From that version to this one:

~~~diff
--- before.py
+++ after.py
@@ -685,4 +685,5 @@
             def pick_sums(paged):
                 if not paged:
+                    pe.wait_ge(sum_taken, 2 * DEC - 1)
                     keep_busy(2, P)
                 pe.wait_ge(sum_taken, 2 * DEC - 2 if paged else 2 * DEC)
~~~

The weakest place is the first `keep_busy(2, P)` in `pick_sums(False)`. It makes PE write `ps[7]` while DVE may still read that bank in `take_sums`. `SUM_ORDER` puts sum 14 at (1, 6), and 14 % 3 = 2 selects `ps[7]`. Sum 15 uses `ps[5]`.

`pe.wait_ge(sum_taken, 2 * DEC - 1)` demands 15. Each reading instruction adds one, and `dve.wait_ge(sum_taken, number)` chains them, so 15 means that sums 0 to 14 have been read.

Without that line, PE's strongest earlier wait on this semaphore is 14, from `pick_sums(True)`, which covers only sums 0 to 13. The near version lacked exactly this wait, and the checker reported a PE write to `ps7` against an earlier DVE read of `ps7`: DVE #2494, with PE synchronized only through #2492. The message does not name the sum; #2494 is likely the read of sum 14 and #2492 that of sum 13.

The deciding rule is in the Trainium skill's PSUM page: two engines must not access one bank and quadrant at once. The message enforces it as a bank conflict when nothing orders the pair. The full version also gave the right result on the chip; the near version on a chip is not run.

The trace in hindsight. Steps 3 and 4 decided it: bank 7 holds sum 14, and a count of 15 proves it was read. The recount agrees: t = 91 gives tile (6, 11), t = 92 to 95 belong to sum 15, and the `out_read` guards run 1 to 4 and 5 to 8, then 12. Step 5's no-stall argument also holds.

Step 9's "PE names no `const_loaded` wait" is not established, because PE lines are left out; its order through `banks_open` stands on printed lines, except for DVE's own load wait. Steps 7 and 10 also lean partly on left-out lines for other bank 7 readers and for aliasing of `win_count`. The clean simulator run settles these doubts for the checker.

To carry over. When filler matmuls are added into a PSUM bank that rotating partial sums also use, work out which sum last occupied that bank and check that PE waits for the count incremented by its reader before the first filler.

■ **PROBLEM DETAILS**:
Each line above that has the word "this" should be copied.

■ **THE ANSWER**:
From that version to this one:
Without that line, PE's strongest earlier wait on this semaphore is 14, from `pick_sums(True)`, which covers only sums 0 to 13. The near version lacked exactly this wait, and the checker reported a PE write to `ps7` against an earlier DVE read of `ps7`: DVE #2494, with PE synchronized only through #2492. The message does not name the sum; #2494 is likely the read of sum 14 and #2492 that of sum 13.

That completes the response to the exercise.